- [WORK TO BE COMPLETED] Scan the records beneath this line for the line holding "[P, 1], U32)" and the line holding "The place most", then transcribe exactly those two and all lines between.

- [TASK INPUT]
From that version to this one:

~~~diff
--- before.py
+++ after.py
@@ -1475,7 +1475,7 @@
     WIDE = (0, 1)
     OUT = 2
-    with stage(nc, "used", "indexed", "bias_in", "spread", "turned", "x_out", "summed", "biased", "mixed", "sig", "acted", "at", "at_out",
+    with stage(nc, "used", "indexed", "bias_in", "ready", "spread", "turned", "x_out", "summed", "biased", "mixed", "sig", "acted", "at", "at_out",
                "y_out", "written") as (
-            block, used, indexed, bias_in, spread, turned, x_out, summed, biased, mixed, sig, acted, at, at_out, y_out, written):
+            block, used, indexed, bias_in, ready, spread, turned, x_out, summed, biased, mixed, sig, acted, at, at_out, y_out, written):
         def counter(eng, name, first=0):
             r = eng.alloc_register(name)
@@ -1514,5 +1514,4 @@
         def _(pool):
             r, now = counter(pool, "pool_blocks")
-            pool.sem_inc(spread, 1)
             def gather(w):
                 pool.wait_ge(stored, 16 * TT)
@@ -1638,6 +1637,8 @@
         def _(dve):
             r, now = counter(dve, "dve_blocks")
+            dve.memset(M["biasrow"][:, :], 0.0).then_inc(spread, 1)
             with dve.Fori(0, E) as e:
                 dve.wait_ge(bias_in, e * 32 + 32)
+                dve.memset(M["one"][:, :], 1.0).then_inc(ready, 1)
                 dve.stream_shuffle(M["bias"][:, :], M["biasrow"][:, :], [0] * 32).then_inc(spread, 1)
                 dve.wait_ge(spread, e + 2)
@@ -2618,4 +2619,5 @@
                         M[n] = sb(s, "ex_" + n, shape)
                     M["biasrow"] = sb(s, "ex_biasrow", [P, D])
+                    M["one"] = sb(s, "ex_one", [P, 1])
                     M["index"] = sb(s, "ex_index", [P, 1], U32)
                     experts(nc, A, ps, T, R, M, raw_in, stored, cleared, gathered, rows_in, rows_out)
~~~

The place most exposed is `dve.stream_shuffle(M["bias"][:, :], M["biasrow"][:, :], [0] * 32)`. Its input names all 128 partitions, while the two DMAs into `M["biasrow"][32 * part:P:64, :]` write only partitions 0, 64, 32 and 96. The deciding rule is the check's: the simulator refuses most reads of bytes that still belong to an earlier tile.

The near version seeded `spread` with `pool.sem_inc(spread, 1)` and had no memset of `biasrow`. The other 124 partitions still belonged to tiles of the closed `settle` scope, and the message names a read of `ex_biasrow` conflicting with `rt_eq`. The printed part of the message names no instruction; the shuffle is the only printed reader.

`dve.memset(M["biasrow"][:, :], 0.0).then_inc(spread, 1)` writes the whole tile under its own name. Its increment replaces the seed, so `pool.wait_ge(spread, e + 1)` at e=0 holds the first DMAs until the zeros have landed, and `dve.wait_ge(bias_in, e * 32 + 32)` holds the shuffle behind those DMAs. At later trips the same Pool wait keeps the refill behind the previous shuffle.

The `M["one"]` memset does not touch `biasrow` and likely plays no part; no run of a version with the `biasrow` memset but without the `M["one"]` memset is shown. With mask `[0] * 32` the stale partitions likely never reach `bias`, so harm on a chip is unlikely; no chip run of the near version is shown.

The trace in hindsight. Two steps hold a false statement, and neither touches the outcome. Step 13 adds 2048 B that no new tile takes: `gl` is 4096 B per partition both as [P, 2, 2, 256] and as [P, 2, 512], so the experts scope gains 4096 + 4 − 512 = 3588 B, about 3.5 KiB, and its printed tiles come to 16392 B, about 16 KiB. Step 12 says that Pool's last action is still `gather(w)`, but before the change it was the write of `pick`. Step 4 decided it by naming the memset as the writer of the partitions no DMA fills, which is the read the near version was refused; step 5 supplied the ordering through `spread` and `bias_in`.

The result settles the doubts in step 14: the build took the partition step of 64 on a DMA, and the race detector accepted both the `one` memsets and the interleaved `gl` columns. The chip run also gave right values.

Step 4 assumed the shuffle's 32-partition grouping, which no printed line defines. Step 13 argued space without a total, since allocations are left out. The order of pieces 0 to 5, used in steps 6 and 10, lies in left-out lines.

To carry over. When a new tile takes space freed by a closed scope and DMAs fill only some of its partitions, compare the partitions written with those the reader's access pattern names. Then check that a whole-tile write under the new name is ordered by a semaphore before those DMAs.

- [ANSWER FOR THIS EXERCISE]
                     M["index"] = sb(s, "ex_index", [P, 1], U32)
                     experts(nc, A, ps, T, R, M, raw_in, stored, cleared, gathered, rows_in, rows_out)
~~~

The place most exposed is `dve.stream_shuffle(M["bias"][:, :], M["biasrow"][:, :], [0] * 32)`. Its input names all 128 partitions, while the two DMAs into `M["biasrow"][32 * part:P:64, :]` write only partitions 0, 64, 32 and 96. The deciding rule is the check's: the simulator refuses most reads of bytes that still belong to an earlier tile.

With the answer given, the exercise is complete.